◆ REQUIRED ACTION
Among the lines below, list those containing the string "comes".

RECORDS TO USE below:

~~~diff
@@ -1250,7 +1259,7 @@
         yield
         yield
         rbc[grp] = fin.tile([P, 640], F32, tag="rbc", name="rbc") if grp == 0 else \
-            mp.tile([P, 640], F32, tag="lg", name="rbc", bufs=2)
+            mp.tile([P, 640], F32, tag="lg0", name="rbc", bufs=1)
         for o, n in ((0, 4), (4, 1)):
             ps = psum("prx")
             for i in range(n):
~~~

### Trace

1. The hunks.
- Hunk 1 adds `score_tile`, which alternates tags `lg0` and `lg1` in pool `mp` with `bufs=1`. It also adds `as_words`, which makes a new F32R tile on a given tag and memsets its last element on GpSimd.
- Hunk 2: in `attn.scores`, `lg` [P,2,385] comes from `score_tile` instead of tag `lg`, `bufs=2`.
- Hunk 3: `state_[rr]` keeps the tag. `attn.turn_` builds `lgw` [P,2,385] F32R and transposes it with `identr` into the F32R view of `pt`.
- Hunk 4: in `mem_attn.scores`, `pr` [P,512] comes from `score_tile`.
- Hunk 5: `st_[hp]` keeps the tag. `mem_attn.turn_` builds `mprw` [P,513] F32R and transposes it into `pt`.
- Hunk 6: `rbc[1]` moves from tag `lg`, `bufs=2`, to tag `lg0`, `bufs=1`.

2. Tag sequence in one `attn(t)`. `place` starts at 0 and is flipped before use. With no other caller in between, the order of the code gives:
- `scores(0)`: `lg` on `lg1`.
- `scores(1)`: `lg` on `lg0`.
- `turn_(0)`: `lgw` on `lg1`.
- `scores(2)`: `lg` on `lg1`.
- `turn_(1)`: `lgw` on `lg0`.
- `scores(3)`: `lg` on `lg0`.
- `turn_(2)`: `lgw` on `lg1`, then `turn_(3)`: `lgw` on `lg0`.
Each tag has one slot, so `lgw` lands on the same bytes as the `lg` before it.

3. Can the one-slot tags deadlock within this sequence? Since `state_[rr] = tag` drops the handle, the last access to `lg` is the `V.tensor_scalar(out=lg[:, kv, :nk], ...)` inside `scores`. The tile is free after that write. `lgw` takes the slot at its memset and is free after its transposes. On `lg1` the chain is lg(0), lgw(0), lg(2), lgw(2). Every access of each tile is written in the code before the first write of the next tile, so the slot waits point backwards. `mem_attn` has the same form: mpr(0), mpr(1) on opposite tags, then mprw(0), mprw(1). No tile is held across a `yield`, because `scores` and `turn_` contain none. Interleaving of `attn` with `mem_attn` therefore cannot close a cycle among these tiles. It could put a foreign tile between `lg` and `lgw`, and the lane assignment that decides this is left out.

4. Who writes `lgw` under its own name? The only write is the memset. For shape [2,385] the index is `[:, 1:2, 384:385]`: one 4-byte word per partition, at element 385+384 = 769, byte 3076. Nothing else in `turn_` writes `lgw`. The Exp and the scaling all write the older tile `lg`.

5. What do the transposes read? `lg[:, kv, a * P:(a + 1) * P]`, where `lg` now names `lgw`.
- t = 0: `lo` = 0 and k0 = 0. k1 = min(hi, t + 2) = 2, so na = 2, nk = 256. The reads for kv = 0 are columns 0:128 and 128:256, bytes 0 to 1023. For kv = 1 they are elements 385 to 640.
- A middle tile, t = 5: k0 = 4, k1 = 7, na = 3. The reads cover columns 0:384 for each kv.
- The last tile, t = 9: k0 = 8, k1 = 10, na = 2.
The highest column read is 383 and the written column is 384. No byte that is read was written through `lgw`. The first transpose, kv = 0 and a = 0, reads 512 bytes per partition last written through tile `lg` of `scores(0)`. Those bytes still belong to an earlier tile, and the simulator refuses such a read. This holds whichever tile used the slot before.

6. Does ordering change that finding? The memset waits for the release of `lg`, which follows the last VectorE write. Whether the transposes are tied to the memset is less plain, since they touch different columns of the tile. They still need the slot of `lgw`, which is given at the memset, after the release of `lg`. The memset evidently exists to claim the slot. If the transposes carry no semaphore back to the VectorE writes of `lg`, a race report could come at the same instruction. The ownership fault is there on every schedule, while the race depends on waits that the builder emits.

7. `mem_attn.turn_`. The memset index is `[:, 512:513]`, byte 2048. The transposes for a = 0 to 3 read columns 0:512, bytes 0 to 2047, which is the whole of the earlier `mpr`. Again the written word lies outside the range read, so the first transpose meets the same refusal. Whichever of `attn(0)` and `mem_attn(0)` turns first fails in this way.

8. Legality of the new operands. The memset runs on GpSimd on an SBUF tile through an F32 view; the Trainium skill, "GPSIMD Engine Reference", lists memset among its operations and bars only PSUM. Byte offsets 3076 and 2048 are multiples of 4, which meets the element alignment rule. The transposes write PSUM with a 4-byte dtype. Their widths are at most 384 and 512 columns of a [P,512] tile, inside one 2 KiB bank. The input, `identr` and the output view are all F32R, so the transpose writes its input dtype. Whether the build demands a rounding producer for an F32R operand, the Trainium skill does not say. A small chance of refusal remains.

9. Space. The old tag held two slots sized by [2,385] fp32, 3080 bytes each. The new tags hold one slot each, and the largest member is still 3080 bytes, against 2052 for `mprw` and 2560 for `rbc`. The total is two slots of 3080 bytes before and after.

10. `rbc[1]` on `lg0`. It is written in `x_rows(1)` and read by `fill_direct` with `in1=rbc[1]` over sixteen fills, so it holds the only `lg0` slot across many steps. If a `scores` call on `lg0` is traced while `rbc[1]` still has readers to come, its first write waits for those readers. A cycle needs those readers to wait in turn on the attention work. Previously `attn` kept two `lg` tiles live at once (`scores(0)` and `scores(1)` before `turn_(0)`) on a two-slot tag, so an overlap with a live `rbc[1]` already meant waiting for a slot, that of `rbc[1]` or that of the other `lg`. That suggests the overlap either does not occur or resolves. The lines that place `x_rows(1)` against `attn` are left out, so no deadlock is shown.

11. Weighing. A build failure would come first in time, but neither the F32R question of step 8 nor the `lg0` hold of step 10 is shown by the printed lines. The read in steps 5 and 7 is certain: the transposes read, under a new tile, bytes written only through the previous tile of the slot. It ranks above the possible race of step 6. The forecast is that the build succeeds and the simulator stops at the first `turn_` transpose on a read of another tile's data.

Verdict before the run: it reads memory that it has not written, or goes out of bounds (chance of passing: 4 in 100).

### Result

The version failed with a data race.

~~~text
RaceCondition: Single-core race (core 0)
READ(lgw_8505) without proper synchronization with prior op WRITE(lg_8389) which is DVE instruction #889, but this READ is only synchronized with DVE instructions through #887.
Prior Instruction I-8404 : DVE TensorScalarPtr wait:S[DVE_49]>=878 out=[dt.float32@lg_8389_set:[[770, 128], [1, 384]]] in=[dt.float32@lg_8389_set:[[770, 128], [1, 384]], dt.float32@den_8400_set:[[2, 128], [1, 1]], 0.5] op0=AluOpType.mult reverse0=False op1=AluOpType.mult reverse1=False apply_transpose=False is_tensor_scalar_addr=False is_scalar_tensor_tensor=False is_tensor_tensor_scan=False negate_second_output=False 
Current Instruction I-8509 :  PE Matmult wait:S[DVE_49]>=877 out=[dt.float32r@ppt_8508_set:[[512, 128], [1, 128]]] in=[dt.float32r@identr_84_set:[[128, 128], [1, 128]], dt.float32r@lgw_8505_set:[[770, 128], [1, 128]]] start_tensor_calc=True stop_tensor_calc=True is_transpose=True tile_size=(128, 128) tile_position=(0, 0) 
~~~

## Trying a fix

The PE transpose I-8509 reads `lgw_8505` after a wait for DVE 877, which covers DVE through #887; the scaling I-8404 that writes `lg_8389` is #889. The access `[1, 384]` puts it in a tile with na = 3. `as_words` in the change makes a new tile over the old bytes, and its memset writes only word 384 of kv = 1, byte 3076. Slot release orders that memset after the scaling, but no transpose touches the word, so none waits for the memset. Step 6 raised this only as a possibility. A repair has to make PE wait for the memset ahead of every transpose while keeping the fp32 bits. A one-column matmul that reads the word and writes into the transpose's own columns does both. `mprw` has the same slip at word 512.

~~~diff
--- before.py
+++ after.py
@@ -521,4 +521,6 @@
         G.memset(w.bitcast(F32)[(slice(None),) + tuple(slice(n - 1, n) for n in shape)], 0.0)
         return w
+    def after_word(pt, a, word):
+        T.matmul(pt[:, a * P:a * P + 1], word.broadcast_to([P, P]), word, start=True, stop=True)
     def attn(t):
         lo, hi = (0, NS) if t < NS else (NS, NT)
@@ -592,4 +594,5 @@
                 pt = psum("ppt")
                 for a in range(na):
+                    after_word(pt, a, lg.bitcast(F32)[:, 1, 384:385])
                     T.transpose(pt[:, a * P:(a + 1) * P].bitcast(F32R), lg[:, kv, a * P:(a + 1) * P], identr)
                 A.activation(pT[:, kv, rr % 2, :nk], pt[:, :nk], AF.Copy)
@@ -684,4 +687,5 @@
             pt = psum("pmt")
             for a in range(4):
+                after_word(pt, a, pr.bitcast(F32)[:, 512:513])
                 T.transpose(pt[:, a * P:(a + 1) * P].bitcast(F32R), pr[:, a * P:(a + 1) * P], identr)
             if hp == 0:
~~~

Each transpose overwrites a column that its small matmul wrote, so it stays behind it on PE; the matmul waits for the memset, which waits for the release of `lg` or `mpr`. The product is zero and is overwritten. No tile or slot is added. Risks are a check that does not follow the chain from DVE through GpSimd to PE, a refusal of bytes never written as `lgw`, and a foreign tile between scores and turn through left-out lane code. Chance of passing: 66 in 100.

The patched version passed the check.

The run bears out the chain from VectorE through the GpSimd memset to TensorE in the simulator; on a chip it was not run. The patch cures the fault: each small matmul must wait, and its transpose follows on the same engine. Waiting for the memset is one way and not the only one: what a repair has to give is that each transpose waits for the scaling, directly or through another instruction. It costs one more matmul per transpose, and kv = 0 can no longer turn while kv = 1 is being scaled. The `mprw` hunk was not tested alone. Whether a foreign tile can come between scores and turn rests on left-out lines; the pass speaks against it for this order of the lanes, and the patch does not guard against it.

End of RECORDS TO USE.
RECORDS TO USE below:

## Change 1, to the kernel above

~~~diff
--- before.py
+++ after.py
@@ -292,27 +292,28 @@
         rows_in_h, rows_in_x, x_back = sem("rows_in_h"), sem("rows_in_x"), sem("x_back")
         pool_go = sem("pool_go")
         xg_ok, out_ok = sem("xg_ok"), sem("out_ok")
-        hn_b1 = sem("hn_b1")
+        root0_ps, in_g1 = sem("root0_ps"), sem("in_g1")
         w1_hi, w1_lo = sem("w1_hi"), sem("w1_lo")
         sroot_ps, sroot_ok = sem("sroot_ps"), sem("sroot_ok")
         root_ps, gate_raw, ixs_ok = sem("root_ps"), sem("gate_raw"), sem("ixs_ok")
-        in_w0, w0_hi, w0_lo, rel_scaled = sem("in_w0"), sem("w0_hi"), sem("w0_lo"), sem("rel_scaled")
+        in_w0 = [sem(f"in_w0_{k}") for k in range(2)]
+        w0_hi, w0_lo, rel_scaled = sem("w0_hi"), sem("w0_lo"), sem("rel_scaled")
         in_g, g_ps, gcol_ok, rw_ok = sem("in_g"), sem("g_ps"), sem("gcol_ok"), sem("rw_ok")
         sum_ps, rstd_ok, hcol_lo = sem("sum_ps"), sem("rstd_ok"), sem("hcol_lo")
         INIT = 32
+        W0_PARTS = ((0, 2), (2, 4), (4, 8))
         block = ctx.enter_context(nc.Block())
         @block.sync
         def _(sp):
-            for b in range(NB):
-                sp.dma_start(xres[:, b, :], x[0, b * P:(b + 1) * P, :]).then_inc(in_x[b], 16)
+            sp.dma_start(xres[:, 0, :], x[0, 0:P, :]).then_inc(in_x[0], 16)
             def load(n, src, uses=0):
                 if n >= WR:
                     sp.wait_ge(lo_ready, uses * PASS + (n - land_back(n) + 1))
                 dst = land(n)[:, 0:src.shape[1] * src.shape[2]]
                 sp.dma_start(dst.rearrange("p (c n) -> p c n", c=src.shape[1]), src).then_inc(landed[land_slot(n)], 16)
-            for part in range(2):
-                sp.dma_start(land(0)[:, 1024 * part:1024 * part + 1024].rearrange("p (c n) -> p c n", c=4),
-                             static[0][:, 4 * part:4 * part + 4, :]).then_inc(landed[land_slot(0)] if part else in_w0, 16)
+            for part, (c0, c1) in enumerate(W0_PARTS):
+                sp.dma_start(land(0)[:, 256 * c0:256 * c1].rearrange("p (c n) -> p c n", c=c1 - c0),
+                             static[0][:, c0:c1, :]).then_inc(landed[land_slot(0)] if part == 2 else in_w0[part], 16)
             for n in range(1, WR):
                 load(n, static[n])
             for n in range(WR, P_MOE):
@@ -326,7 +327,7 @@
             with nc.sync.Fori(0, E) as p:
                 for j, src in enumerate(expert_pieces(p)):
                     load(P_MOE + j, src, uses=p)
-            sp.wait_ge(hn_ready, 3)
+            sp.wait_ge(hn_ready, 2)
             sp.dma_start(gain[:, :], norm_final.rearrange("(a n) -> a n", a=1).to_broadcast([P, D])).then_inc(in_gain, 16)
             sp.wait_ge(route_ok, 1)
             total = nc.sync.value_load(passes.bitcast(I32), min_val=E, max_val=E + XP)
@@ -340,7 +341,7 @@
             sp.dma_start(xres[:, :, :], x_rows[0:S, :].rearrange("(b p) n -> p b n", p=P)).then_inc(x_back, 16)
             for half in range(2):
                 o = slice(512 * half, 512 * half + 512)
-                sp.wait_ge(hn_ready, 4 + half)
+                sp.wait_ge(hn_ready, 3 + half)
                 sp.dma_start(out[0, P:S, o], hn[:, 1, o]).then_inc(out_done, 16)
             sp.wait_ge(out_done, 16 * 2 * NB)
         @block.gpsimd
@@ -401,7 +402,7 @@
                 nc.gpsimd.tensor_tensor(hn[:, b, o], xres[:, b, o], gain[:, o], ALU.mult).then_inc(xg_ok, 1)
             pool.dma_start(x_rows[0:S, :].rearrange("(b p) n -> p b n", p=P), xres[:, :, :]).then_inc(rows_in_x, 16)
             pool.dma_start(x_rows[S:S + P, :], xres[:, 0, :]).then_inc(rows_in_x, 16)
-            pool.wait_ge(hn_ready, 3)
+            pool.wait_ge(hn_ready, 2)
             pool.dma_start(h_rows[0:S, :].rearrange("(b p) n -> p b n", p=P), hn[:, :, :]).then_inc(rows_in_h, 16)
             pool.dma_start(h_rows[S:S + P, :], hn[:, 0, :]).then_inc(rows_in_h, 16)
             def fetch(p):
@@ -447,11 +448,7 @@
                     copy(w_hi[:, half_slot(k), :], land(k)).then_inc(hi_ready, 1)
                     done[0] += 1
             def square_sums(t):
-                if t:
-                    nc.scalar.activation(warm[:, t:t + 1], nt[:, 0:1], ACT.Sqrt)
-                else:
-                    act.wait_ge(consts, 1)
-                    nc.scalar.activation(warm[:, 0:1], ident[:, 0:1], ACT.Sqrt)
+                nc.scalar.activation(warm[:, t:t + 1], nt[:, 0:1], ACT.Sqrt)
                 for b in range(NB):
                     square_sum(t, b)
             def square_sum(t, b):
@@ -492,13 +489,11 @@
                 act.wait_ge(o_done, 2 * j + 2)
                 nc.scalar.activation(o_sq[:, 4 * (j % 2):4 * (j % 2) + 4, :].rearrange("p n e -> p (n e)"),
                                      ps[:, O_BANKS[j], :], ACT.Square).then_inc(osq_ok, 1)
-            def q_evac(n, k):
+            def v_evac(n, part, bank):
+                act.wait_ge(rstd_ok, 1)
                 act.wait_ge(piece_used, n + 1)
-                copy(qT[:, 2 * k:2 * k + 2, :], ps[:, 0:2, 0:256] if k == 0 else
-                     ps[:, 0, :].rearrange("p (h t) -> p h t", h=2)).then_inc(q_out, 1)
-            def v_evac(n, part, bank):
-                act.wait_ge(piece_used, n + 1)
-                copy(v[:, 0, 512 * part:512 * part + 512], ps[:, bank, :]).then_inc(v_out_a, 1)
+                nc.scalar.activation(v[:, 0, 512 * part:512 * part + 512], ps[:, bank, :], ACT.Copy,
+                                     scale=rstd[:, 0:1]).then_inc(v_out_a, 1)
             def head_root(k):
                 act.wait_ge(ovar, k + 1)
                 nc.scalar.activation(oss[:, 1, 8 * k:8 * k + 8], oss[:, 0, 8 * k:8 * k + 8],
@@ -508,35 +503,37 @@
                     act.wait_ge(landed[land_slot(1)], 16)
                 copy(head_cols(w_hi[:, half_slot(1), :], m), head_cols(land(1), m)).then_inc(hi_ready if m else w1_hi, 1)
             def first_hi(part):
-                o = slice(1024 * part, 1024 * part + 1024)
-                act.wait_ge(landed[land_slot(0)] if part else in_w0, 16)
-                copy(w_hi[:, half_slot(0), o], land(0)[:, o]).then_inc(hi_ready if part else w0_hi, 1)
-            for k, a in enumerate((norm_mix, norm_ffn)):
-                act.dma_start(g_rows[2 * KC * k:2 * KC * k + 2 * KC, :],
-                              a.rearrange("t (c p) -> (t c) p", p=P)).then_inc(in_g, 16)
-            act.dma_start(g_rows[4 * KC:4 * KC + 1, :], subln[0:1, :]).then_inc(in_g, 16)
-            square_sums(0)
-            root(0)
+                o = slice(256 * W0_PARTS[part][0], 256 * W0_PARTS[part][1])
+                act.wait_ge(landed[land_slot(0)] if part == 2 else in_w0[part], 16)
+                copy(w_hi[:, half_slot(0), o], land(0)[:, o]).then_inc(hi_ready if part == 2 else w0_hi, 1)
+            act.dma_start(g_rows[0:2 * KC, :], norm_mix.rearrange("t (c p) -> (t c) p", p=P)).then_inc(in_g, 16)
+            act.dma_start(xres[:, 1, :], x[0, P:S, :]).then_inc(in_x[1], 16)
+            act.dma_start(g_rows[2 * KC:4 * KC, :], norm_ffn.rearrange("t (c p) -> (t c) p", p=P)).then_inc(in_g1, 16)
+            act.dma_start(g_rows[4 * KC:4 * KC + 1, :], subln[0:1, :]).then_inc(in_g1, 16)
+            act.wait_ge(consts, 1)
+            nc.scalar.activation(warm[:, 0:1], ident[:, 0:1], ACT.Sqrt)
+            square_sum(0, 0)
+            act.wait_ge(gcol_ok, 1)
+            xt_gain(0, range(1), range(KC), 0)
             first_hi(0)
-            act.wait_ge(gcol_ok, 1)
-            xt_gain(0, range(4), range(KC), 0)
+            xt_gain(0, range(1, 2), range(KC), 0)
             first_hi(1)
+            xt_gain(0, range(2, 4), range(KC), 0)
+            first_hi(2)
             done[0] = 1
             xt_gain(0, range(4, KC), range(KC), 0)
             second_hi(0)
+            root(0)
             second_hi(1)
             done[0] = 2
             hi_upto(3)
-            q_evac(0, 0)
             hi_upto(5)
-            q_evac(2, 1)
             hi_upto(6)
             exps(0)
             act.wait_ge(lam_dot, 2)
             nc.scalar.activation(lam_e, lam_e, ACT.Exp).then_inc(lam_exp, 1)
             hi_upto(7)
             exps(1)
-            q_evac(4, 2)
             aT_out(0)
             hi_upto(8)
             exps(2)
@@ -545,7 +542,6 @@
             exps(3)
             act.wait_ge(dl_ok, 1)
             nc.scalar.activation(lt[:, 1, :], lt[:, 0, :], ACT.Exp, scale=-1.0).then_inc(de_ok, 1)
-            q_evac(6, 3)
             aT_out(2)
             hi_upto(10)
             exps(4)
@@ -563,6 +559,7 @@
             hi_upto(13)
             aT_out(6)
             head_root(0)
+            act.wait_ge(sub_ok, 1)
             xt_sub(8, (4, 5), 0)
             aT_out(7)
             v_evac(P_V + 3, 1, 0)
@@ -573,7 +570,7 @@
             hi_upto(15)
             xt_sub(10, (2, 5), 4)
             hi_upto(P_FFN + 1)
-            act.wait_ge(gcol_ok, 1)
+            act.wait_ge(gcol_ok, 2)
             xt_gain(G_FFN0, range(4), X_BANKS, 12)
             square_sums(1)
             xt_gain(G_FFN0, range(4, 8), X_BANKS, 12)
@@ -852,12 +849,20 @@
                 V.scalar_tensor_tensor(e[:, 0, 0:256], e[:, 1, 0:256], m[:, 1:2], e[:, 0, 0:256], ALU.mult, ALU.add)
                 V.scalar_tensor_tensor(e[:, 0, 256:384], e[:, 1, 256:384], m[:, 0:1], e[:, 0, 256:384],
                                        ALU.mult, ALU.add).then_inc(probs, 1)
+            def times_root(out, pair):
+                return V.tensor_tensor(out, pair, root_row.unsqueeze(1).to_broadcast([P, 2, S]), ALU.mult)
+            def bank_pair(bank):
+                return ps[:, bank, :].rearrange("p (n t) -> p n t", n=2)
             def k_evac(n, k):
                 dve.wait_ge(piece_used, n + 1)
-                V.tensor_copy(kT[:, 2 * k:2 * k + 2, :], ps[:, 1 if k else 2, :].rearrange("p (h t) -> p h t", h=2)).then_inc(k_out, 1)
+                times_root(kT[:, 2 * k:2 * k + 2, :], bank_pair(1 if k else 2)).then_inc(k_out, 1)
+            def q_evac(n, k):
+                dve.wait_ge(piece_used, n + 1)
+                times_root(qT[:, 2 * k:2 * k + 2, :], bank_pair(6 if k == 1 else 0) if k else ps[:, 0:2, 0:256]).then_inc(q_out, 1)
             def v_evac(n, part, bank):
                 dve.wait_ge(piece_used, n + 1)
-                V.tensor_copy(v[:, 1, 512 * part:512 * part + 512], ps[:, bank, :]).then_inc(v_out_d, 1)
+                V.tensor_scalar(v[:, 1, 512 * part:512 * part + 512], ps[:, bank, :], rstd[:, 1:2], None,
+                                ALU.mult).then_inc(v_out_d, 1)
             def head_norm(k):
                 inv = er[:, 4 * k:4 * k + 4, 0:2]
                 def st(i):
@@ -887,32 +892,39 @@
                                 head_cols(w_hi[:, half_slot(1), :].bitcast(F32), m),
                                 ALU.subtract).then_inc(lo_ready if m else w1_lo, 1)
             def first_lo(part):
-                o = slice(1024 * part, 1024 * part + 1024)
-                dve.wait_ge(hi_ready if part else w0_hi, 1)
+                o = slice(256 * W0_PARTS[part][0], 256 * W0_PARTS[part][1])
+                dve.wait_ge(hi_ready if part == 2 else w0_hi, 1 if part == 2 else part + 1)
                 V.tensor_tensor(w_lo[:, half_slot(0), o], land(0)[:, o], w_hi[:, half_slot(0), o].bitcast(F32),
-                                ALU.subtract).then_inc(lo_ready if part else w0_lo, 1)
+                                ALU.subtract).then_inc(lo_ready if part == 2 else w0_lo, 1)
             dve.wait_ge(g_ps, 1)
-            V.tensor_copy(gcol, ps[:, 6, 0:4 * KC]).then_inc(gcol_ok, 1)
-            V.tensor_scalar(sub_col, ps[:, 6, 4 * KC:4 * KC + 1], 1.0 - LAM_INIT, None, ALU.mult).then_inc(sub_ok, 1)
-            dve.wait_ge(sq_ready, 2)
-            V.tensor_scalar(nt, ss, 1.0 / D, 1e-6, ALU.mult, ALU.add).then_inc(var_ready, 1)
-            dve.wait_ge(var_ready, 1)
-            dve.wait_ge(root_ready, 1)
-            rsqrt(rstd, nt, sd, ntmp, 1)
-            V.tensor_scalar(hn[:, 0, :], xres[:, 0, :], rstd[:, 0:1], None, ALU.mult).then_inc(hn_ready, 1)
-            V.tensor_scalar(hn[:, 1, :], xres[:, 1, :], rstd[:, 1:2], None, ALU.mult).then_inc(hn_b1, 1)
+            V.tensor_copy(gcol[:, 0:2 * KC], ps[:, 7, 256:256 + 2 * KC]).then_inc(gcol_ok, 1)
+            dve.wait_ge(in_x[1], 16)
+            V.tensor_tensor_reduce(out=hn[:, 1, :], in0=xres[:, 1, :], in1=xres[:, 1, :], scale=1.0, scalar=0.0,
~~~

End of RECORDS TO USE.

◆ FINISHED TASK
- Hunk 2: in `attn.scores`, `lg` [P,2,385] comes from `score_tile` instead of tag `lg`, `bufs=2`.
- Hunk 4: in `mem_attn.scores`, `pr` [P,512] comes from `score_tile`.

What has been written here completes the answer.